*Task to carry out*
Your output should be the line that contains "A second stream" and all lines after it in the records, retyped exactly through the last one.

(Supplied records)

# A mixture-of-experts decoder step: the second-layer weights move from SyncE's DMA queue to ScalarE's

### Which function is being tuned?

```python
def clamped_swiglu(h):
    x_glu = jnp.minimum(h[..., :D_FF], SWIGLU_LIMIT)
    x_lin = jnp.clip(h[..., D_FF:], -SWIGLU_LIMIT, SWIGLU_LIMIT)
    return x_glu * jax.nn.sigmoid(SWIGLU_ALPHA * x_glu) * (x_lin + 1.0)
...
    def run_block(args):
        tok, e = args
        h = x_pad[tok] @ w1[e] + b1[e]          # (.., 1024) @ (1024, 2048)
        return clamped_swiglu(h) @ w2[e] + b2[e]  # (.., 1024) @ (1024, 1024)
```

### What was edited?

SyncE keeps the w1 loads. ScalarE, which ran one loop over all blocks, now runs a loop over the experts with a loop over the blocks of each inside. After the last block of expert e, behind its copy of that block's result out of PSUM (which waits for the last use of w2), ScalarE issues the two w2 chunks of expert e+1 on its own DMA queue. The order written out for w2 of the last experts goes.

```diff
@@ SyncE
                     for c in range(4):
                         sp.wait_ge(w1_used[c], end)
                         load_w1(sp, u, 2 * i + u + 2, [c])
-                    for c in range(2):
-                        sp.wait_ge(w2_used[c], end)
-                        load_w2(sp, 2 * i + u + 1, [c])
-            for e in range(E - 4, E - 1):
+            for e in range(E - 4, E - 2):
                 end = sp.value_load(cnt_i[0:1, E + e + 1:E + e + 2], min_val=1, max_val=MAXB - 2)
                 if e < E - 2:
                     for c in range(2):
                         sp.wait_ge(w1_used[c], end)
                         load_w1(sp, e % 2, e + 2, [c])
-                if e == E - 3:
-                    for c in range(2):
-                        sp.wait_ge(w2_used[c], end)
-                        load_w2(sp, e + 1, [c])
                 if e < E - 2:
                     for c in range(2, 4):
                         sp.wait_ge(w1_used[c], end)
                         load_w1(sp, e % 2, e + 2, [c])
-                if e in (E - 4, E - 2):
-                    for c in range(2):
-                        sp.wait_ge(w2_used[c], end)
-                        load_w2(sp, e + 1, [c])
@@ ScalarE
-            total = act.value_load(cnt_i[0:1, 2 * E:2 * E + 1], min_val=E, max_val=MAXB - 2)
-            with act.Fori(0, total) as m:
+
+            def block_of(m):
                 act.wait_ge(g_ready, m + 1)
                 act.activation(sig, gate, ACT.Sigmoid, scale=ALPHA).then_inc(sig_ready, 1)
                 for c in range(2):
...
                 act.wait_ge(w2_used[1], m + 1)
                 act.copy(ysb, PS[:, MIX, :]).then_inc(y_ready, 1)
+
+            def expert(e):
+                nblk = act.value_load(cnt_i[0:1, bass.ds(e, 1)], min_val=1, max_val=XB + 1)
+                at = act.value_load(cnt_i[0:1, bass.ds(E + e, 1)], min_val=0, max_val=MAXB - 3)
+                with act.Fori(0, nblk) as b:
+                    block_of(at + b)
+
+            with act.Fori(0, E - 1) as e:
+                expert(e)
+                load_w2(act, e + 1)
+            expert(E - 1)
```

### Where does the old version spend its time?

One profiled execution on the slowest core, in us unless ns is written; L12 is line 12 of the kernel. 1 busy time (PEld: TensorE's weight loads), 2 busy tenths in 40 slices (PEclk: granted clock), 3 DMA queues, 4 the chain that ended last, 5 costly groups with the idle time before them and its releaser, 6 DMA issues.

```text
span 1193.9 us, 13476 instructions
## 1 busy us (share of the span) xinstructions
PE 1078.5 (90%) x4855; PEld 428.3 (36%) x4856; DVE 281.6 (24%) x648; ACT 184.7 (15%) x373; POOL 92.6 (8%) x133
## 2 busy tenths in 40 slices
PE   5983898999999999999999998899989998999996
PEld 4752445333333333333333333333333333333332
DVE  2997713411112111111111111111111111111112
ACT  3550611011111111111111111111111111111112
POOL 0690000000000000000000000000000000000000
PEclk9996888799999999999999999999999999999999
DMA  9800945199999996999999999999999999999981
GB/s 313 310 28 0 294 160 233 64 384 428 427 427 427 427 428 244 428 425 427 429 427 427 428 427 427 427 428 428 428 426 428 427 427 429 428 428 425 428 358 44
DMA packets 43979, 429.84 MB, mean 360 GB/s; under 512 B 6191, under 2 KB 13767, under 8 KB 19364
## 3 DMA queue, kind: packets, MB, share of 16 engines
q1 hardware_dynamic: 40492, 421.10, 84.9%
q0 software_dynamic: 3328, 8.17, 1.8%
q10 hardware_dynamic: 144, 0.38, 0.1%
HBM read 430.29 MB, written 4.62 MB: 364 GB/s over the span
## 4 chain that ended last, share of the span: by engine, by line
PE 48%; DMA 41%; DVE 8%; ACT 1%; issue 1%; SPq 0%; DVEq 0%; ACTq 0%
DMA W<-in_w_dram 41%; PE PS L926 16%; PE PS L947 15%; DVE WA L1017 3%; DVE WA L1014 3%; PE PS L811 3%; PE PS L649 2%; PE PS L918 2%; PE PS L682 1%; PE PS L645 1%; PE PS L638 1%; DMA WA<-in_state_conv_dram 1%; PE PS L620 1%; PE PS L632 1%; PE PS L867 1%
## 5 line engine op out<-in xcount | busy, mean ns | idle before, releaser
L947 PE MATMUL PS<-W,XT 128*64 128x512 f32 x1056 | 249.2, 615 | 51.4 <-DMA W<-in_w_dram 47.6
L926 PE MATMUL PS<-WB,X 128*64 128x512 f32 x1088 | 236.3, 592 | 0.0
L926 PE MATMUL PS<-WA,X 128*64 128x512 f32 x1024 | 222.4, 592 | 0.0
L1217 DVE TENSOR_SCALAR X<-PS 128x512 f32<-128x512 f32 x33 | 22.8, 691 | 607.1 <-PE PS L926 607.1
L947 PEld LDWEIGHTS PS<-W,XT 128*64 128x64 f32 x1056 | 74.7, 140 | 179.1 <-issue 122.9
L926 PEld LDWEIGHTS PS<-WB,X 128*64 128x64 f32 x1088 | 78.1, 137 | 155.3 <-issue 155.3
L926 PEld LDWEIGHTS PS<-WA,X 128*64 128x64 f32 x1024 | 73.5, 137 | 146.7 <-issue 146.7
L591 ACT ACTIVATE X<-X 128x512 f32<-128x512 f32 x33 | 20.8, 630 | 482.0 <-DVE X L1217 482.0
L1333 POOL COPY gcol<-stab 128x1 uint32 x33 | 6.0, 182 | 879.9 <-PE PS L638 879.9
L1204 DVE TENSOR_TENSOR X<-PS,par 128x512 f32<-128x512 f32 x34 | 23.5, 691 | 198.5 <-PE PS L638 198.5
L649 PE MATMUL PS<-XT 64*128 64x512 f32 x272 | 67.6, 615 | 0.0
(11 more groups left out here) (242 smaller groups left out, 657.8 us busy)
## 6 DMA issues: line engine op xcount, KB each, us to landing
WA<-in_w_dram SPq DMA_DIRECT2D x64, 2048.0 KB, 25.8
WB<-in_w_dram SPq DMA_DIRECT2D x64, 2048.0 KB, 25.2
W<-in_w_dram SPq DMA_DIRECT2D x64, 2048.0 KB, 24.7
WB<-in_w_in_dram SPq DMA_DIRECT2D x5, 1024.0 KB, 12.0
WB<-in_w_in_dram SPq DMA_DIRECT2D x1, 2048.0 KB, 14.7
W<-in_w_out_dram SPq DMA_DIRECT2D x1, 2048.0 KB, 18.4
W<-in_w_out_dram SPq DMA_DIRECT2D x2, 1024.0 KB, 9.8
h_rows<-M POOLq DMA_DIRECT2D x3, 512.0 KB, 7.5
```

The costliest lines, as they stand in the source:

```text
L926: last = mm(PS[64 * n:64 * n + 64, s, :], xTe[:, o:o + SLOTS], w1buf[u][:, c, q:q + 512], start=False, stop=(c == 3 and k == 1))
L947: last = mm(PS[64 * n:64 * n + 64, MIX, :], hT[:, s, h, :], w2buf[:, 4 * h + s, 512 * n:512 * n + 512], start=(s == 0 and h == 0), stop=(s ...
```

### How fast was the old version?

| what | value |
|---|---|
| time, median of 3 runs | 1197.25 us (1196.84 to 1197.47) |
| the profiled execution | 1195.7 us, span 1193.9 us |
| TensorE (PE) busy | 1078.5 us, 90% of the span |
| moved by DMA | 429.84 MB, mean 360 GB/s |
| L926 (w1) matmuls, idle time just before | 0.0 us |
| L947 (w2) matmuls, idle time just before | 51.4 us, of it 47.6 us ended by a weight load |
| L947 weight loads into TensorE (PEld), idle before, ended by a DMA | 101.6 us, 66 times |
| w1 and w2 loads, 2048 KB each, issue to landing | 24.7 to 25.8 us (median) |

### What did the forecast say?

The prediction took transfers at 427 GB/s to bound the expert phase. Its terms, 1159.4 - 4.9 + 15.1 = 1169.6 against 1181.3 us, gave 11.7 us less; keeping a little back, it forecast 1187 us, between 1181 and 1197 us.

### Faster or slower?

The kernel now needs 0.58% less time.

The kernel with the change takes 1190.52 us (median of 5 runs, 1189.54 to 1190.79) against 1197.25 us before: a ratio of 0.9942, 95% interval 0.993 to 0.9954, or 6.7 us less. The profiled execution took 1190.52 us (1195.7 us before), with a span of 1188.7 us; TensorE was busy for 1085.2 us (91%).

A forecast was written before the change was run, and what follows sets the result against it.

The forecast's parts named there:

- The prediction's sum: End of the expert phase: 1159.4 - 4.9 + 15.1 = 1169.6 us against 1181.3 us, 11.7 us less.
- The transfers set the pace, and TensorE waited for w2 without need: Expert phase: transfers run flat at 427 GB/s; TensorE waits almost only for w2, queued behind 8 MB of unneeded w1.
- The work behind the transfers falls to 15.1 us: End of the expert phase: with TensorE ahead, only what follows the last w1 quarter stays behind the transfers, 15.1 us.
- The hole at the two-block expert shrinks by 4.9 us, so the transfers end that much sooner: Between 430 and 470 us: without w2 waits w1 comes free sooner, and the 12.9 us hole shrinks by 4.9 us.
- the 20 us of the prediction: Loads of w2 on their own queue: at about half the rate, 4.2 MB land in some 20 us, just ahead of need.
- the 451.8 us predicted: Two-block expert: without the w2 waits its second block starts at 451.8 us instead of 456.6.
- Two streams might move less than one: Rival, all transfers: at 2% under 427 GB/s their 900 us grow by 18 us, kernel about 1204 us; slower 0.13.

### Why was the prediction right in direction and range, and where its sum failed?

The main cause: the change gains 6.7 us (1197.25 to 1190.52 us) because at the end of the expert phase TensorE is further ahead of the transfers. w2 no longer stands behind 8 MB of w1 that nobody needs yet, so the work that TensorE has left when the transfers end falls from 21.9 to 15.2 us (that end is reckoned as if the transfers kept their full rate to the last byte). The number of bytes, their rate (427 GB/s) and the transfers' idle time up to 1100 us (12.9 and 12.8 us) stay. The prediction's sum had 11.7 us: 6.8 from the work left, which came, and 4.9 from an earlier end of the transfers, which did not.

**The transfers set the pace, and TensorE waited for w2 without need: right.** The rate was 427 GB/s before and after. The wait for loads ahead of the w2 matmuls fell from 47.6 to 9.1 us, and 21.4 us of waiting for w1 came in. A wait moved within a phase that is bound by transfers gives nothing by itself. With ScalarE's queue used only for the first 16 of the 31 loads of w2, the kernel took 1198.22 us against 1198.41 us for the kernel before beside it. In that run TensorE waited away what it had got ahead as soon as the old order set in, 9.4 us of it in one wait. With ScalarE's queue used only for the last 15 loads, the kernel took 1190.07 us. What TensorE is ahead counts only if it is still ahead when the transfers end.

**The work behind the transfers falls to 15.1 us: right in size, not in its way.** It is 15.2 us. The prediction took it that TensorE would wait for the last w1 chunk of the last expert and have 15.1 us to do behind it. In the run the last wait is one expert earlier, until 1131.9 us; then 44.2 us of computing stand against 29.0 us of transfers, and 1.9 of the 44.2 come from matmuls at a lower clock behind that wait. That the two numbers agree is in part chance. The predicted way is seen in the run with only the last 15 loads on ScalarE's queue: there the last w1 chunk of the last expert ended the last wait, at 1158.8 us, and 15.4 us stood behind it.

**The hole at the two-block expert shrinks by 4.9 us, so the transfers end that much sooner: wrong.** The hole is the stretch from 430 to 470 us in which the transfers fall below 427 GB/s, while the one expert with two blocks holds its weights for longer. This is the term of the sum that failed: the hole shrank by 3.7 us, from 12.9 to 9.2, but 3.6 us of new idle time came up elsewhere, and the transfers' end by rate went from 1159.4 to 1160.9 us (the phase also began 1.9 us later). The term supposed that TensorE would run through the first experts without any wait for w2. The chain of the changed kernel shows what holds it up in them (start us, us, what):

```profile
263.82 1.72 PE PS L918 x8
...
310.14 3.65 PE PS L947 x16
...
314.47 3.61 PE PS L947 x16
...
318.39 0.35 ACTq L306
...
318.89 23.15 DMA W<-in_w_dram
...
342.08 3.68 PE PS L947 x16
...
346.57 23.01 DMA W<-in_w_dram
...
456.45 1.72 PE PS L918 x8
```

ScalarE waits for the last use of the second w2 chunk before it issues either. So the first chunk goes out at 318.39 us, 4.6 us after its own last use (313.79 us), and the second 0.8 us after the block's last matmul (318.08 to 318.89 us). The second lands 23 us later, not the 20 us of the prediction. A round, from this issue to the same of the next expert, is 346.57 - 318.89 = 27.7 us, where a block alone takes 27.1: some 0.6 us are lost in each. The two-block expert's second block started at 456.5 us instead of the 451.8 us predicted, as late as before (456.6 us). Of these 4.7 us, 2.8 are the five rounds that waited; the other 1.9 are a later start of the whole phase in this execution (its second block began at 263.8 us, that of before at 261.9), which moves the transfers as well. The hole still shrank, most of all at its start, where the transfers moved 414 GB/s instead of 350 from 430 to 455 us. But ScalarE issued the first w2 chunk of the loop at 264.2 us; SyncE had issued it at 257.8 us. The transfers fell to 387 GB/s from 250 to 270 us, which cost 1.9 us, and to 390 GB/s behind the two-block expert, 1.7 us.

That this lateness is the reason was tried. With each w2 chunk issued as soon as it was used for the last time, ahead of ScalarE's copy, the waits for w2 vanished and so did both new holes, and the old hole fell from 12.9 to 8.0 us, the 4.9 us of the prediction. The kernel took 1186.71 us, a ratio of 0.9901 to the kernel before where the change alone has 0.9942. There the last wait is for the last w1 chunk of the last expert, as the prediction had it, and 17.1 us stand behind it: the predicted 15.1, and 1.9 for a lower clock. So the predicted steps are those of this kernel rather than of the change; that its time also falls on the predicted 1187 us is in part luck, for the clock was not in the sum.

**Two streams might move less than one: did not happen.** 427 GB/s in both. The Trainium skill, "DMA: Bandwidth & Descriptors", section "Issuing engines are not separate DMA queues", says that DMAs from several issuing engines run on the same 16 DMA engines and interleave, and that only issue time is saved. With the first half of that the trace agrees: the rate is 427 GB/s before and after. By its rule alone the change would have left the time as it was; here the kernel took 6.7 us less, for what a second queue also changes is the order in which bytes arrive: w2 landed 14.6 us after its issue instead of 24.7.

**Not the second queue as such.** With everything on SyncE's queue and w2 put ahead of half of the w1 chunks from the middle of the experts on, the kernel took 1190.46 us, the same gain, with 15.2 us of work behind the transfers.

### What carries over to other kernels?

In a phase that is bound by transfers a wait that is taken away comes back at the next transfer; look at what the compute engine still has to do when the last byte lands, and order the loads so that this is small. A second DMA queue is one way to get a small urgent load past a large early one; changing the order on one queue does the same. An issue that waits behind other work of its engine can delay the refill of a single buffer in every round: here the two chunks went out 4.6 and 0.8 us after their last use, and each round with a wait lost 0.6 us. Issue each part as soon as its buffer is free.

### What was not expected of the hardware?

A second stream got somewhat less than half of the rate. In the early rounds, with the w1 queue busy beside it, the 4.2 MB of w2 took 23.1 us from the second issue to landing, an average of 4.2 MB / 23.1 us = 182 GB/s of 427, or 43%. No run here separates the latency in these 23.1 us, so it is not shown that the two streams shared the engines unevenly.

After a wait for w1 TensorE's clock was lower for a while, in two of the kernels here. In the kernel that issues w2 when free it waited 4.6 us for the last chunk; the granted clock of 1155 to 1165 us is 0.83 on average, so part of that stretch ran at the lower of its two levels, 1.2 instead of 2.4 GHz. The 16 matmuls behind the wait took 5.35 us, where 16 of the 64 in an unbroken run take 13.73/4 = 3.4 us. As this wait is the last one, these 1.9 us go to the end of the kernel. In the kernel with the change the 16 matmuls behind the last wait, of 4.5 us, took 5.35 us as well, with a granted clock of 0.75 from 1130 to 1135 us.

(End Supplied records)

*Solution to this task*
A second stream got somewhat less than half of the rate. In the early rounds, with the w1 queue busy beside it, the 4.2 MB of w2 took 23.1 us from the second issue to landing, an average of 4.2 MB / 23.1 us = 182 GB/s of 427, or 43%. No run here separates the latency in these 23.1 us, so it is not shown that the two streams shared the engines unevenly.

After a wait for w1 TensorE's clock was lower for a while, in two of the kernels here. In the kernel that issues w2 when free it waited 4.6 us for the last chunk; the granted clock of 1155 to 1165 us is 0.83 on average, so part of that stretch ran at the lower of its two levels, 1.2 instead of 2.4 GHz. The 16 matmuls behind the wait took 5.35 us, where 16 of the 64 in an unbroken run take 13.73/4 = 3.4 us. As this wait is the last one, these 1.9 us go to the end of the kernel. In the kernel with the change the 16 matmuls behind the last wait, of 4.5 us, took 5.35 us as well, with a granted clock of 0.75 from 1130 to 1135 us.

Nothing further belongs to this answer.